§ **Supplied material**
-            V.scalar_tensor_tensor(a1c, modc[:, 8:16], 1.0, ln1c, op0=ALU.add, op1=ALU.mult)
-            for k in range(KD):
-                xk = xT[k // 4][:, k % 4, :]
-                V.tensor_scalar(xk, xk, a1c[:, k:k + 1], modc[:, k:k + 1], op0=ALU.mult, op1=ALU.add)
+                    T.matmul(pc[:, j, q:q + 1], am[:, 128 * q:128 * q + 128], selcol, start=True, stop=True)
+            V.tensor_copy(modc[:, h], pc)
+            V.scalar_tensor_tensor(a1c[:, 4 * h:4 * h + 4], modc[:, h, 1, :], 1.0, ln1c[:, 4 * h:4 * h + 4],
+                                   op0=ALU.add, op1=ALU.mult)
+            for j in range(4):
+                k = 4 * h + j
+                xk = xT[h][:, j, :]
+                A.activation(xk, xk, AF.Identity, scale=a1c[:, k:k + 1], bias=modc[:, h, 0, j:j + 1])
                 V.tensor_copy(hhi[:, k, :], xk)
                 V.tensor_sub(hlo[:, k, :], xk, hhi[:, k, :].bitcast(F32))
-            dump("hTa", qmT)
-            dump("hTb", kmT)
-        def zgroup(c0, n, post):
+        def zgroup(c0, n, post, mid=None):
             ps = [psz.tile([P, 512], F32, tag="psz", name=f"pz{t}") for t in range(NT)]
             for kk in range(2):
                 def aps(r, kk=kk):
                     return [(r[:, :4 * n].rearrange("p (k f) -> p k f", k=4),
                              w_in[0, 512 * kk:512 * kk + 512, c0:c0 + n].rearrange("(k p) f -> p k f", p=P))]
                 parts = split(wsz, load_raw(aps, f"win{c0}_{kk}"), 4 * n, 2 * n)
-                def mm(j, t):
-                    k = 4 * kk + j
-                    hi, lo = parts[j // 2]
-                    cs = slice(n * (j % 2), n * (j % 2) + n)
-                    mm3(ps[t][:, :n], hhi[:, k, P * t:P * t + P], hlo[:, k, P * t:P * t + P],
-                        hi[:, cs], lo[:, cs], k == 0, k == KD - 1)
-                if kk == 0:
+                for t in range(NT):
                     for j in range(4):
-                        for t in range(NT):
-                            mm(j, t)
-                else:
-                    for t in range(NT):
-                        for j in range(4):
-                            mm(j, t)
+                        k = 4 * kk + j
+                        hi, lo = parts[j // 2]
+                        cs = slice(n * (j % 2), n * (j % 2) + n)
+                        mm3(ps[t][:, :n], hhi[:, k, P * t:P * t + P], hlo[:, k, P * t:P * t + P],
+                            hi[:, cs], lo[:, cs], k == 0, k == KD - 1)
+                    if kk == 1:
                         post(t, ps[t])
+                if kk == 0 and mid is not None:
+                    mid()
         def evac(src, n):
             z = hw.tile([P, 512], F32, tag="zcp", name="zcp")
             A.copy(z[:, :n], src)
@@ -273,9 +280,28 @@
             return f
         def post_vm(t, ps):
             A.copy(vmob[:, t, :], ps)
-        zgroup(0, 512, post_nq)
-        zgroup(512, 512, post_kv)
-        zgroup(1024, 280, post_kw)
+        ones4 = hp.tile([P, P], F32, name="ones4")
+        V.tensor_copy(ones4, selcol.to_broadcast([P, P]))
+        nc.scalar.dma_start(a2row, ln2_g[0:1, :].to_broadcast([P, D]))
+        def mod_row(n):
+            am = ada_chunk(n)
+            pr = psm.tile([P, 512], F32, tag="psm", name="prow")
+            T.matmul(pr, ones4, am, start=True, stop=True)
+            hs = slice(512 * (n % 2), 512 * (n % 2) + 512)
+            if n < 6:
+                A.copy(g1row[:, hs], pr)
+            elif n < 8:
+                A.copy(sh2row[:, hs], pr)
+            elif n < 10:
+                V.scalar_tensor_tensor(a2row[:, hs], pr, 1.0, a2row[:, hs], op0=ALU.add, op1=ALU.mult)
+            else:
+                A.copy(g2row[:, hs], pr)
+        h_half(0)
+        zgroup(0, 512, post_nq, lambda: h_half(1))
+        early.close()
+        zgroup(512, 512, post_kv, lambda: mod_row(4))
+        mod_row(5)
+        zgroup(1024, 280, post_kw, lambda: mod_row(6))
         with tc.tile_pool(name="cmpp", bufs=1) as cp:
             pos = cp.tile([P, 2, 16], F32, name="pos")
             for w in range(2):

§ **Assignment**
Report each line in the data that holds the word "return".

§ **Output of the task**
                     return [(r[:, :4 * n].rearrange("p (k f) -> p k f", k=4),
             return f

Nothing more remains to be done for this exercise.